→ **Assignment**: Please go through the records below and return every line holding the word "wider".

Source data: Begin

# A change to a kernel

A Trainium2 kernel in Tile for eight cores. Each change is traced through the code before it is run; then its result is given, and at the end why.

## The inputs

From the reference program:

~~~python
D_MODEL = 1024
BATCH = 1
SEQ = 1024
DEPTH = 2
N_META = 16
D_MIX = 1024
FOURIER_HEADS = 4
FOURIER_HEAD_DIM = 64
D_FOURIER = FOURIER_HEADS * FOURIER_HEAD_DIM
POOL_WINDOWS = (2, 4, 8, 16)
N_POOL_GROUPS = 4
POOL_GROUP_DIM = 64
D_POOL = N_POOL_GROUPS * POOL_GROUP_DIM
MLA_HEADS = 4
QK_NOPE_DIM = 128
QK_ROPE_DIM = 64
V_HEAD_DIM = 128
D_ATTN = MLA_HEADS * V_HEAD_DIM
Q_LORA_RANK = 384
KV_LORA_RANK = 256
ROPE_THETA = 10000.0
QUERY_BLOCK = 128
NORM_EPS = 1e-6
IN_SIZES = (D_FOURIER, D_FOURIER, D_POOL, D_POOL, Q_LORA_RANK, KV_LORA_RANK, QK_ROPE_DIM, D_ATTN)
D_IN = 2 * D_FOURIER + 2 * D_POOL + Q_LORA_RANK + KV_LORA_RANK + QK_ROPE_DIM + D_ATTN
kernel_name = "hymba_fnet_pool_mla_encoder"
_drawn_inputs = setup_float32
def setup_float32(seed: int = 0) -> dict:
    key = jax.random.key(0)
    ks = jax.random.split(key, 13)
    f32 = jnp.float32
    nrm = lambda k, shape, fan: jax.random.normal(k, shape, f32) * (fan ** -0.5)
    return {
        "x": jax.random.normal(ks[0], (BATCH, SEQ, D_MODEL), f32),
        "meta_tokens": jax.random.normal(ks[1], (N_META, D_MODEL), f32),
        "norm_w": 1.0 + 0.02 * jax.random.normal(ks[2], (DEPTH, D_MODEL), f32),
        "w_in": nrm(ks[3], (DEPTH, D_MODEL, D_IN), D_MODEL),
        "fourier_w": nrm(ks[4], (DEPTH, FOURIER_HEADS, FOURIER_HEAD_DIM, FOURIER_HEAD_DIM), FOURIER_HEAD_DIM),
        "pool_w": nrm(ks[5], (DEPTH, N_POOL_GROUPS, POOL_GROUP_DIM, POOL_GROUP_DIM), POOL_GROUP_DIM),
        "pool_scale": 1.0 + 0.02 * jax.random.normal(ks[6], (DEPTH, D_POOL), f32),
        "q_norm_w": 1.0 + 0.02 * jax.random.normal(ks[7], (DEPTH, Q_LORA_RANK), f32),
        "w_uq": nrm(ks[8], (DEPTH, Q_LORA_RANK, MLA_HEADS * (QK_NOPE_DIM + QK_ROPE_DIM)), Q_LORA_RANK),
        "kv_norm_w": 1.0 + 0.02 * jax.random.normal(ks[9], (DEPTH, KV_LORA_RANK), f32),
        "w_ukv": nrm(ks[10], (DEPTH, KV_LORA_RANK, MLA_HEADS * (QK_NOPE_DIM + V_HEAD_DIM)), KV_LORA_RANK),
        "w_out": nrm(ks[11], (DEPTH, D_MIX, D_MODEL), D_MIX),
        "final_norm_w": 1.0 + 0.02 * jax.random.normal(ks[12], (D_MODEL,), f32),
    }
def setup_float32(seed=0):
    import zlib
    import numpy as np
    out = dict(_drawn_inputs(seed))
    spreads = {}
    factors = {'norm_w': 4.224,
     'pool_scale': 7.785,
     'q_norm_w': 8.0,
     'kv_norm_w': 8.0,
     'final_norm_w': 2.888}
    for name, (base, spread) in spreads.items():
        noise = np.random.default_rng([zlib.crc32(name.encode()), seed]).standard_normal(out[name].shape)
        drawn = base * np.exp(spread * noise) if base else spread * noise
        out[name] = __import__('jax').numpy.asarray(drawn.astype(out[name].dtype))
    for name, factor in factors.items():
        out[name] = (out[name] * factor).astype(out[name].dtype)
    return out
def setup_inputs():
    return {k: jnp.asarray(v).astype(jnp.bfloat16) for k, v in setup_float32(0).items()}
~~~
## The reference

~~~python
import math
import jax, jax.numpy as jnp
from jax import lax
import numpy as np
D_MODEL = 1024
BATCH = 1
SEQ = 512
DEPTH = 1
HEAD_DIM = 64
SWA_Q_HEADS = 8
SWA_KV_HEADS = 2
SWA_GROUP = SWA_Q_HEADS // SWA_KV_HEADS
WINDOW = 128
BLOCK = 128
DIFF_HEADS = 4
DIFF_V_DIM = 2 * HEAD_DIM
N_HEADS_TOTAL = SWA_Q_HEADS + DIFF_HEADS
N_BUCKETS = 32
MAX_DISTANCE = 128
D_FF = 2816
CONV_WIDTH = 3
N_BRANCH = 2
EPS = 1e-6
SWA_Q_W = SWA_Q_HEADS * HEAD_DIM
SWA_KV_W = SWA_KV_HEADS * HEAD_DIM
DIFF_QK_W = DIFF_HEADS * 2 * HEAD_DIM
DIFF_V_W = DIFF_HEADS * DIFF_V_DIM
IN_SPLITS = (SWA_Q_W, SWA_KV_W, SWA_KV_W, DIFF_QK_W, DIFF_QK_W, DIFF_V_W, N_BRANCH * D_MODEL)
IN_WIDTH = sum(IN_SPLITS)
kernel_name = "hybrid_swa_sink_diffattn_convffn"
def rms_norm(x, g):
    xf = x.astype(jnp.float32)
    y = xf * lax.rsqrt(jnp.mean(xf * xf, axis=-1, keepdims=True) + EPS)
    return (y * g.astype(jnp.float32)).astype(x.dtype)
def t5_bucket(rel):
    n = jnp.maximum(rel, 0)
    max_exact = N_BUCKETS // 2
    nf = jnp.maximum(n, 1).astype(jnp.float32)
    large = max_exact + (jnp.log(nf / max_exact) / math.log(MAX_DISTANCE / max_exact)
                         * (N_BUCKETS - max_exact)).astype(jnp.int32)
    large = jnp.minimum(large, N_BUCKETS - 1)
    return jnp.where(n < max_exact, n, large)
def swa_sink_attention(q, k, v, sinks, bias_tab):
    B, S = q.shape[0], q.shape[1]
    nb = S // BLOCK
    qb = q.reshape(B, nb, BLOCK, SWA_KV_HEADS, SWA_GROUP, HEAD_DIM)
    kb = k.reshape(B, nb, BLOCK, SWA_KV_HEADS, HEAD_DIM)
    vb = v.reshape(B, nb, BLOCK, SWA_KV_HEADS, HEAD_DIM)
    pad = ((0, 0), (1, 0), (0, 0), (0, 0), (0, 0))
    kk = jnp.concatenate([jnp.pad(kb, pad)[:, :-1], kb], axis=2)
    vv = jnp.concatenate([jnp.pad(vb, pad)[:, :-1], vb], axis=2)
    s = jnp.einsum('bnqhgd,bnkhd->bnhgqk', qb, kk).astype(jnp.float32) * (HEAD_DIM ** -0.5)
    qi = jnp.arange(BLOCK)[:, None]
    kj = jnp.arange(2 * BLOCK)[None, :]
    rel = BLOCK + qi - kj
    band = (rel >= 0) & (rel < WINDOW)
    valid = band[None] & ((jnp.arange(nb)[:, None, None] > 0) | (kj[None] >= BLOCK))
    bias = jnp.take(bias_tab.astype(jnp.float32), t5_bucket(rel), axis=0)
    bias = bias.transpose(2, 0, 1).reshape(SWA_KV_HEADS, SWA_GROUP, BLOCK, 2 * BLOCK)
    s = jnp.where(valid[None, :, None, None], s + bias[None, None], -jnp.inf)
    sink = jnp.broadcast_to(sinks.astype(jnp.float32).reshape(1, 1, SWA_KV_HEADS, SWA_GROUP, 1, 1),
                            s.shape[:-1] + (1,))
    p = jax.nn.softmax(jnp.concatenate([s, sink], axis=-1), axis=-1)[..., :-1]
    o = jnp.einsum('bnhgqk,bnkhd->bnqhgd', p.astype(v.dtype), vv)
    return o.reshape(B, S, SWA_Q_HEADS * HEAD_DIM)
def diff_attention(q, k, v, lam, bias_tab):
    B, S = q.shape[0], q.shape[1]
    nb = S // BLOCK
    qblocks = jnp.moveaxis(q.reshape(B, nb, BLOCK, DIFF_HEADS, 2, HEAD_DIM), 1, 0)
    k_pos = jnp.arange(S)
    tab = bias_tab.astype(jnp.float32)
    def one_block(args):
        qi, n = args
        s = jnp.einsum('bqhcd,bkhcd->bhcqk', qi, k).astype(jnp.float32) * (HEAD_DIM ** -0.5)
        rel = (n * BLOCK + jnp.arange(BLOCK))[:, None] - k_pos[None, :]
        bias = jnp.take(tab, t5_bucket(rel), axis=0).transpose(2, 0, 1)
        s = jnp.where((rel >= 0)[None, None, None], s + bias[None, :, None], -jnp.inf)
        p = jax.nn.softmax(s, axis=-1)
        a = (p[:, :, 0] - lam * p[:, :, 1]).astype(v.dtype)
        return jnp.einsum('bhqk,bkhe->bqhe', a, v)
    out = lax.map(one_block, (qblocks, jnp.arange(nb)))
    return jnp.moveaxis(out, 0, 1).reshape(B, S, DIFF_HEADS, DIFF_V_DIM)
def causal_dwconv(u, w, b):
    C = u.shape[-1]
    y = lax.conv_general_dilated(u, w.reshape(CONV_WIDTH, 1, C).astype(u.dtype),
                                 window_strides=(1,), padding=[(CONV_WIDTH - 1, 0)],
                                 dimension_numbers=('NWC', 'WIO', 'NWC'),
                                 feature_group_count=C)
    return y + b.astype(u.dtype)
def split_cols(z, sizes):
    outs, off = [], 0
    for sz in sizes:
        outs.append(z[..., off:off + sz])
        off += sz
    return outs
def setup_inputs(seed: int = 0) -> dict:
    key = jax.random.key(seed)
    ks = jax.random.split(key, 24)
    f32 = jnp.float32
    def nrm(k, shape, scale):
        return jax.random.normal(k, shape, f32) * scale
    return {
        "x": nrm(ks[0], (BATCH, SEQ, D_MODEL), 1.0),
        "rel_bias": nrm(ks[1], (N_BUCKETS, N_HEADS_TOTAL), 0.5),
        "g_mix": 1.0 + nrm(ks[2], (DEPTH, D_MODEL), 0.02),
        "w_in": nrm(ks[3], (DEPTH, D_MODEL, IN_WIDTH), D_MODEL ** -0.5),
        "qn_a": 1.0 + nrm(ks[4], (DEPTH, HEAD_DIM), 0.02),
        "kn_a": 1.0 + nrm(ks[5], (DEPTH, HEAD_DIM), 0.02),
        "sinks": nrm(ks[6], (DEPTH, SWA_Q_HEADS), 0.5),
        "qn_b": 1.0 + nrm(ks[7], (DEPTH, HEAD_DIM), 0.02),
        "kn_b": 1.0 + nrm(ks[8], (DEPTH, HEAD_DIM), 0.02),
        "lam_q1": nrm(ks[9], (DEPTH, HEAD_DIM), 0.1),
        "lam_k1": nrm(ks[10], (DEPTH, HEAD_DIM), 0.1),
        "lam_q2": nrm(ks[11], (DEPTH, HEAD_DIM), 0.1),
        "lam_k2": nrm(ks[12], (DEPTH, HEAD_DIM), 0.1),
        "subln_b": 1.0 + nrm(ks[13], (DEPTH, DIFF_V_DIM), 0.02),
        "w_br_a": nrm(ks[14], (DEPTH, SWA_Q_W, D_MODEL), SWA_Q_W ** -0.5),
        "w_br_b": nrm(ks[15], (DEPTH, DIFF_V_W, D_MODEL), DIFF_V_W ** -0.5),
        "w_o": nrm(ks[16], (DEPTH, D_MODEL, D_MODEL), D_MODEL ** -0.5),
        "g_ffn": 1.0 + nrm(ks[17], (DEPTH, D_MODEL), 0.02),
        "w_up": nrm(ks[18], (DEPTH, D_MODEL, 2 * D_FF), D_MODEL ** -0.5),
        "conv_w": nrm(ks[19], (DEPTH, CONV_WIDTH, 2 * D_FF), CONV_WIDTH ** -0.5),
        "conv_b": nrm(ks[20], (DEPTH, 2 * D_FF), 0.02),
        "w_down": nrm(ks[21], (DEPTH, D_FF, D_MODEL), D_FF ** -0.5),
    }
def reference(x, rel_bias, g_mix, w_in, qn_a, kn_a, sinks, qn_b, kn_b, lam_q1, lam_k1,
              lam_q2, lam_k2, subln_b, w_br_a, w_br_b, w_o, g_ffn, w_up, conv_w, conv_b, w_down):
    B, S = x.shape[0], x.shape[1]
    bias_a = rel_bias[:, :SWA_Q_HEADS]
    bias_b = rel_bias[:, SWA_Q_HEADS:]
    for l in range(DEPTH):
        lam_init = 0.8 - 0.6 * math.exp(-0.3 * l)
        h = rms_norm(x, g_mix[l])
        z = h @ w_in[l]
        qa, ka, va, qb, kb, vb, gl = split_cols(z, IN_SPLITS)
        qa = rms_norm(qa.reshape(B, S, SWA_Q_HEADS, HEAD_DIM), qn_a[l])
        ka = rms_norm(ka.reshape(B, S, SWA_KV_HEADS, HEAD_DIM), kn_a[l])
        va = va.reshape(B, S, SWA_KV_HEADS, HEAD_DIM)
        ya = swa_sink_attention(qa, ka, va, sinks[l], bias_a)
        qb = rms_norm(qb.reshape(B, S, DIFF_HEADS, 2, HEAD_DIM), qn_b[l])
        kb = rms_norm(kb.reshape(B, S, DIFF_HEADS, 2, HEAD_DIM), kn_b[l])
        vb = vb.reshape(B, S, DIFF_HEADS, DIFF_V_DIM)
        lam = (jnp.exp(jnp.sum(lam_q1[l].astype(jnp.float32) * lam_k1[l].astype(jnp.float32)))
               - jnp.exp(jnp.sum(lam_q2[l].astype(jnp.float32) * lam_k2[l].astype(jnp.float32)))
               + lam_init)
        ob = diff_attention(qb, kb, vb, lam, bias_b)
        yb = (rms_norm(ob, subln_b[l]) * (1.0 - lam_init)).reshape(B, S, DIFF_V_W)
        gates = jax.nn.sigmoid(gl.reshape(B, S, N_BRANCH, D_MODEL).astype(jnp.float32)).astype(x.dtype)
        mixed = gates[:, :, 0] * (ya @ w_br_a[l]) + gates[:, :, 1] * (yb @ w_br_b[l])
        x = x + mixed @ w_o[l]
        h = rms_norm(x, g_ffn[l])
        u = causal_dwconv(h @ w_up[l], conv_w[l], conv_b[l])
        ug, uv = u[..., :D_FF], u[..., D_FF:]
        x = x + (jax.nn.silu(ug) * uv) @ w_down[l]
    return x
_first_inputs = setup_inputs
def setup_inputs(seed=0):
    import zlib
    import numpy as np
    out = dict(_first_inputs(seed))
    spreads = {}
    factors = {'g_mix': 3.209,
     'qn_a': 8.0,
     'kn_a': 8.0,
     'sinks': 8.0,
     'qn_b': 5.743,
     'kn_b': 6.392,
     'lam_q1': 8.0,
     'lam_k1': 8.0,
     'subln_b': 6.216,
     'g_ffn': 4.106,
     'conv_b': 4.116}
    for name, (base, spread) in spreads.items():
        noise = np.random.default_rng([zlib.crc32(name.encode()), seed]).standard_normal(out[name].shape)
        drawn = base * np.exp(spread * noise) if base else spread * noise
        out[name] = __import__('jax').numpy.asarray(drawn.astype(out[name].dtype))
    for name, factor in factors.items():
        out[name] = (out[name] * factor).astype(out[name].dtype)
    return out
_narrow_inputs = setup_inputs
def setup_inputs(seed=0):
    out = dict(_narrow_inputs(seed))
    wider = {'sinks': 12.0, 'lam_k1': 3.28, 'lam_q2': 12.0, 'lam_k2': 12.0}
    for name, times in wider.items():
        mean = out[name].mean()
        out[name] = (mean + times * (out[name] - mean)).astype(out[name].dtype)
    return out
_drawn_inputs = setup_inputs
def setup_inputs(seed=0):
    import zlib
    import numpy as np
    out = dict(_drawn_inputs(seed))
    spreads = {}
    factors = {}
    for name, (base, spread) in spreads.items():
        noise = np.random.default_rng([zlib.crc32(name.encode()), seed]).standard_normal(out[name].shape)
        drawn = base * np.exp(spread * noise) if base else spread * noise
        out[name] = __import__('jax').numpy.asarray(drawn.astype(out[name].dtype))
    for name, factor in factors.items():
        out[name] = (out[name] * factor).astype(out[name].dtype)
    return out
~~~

Source data: End

→ **Task solution**:
    wider = {'sinks': 12.0, 'lam_k1': 3.28, 'lam_q2': 12.0, 'lam_k2': 12.0}
    for name, times in wider.items():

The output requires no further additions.